**Task prompt**
Two lines mark the range in the entries below: the one holding "where they count)." and the one holding "the root. 10%.". Set down those two and all lines between them, exactly.

─── Dataset content

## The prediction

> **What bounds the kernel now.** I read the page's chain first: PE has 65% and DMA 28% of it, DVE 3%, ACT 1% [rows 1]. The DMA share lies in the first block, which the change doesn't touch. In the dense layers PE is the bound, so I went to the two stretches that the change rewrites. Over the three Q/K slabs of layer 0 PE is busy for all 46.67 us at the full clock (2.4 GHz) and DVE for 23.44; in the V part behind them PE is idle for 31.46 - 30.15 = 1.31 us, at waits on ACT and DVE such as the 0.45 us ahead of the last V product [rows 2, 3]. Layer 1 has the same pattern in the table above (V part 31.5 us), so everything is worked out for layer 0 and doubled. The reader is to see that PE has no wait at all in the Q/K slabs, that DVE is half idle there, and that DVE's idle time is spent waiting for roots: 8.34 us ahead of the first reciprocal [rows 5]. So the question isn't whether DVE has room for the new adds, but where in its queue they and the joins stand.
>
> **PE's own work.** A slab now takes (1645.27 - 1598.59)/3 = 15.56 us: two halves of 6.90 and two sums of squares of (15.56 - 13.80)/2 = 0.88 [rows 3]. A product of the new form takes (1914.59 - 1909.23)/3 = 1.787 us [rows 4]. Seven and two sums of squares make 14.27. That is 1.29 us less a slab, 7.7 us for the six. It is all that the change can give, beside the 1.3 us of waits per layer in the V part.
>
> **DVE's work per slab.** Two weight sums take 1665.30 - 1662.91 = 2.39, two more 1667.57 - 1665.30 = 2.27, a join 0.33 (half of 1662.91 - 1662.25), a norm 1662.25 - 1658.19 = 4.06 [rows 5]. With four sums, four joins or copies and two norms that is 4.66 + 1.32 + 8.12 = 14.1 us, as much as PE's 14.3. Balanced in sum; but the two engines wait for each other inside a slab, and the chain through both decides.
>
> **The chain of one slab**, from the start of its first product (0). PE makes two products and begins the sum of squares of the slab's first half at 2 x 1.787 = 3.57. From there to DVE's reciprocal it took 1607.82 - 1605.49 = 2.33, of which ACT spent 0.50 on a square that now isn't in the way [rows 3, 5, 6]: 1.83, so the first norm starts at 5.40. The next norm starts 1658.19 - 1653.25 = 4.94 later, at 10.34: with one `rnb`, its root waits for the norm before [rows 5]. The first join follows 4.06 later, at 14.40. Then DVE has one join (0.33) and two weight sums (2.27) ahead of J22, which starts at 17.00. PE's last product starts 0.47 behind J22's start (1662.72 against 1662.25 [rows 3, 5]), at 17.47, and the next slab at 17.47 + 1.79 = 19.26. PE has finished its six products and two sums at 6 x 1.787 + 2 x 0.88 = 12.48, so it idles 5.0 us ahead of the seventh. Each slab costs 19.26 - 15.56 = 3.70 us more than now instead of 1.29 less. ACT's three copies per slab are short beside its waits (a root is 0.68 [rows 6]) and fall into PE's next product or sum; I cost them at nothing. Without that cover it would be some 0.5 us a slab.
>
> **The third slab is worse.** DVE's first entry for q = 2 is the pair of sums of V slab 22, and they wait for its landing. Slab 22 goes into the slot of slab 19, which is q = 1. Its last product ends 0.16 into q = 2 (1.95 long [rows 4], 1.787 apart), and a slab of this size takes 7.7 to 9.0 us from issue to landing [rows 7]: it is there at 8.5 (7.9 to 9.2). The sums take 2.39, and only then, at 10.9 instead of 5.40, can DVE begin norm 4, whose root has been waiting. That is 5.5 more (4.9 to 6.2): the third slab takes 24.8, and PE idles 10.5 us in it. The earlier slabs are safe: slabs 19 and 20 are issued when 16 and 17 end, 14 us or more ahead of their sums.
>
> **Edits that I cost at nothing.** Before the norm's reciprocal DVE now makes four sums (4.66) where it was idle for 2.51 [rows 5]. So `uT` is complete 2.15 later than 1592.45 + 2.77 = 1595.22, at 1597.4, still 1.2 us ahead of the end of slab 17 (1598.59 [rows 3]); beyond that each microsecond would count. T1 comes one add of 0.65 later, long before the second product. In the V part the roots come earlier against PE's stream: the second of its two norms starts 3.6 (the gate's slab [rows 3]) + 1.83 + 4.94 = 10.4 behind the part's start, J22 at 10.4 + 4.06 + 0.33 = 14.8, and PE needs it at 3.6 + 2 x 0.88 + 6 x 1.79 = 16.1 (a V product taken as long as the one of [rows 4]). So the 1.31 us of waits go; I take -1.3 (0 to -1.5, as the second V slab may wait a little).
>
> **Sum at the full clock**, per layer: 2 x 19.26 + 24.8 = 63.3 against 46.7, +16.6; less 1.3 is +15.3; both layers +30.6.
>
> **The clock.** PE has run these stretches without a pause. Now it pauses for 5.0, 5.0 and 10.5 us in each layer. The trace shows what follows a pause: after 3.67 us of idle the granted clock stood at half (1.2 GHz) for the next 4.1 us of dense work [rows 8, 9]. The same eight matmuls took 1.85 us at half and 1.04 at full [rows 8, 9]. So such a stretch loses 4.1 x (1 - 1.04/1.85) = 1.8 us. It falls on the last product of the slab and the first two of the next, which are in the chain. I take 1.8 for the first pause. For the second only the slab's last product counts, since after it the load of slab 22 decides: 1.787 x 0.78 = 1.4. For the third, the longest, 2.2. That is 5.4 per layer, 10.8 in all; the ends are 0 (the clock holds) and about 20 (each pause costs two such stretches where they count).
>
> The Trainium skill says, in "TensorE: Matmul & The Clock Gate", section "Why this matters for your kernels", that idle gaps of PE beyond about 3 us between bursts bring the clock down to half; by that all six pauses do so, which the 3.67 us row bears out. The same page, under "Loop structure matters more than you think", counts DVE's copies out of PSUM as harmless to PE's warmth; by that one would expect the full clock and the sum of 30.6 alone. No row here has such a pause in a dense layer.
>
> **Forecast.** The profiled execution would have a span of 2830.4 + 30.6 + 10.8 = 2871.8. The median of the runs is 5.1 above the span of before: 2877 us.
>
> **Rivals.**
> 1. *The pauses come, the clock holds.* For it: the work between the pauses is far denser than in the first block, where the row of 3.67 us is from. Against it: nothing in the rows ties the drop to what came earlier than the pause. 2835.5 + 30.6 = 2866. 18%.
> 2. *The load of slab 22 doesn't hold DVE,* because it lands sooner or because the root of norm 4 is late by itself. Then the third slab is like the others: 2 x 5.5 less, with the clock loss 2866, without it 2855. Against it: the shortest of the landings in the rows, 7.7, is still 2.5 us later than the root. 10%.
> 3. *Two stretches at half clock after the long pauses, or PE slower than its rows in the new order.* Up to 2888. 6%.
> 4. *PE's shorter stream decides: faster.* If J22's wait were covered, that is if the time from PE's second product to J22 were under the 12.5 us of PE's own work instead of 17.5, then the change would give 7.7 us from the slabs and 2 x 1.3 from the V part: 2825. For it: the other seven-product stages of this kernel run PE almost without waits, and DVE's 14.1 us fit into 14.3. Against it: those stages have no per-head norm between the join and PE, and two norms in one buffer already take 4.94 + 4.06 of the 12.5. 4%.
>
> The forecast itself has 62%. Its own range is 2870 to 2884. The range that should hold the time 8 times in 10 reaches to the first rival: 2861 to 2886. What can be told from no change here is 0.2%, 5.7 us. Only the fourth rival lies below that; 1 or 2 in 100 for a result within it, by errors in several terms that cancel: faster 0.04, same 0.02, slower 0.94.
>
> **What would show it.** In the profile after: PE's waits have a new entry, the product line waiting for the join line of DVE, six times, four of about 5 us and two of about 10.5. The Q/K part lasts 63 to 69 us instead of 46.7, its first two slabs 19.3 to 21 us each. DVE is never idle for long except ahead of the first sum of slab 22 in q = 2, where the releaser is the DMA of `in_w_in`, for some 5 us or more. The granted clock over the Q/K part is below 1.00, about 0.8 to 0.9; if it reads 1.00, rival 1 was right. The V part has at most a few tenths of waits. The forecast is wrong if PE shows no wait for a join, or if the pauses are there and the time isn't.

──────

**Output of the task**
> **The clock.** PE has run these stretches without a pause. Now it pauses for 5.0, 5.0 and 10.5 us in each layer. The trace shows what follows a pause: after 3.67 us of idle the granted clock stood at half (1.2 GHz) for the next 4.1 us of dense work [rows 8, 9]. The same eight matmuls took 1.85 us at half and 1.04 at full [rows 8, 9]. So such a stretch loses 4.1 x (1 - 1.04/1.85) = 1.8 us. It falls on the last product of the slab and the first two of the next, which are in the chain. I take 1.8 for the first pause. For the second only the slab's last product counts, since after it the load of slab 22 decides: 1.787 x 0.78 = 1.4. For the third, the longest, 2.2. That is 5.4 per layer, 10.8 in all; the ends are 0 (the clock holds) and about 20 (each pause costs two such stretches where they count).
>
> The Trainium skill says, in "TensorE: Matmul & The Clock Gate", section "Why this matters for your kernels", that idle gaps of PE beyond about 3 us between bursts bring the clock down to half; by that all six pauses do so, which the 3.67 us row bears out. The same page, under "Loop structure matters more than you think", counts DVE's copies out of PSUM as harmless to PE's warmth; by that one would expect the full clock and the sum of 30.6 alone. No row here has such a pause in a dense layer.
>
> **Forecast.** The profiled execution would have a span of 2830.4 + 30.6 + 10.8 = 2871.8. The median of the runs is 5.1 above the span of before: 2877 us.
>
> **Rivals.**
> 1. *The pauses come, the clock holds.* For it: the work between the pauses is far denser than in the first block, where the row of 3.67 us is from. Against it: nothing in the rows ties the drop to what came earlier than the pause. 2835.5 + 30.6 = 2866. 18%.
> 2. *The load of slab 22 doesn't hold DVE,* because it lands sooner or because the root of norm 4 is late by itself. Then the third slab is like the others: 2 x 5.5 less, with the clock loss 2866, without it 2855. Against it: the shortest of the landings in the rows, 7.7, is still 2.5 us later than the root. 10%.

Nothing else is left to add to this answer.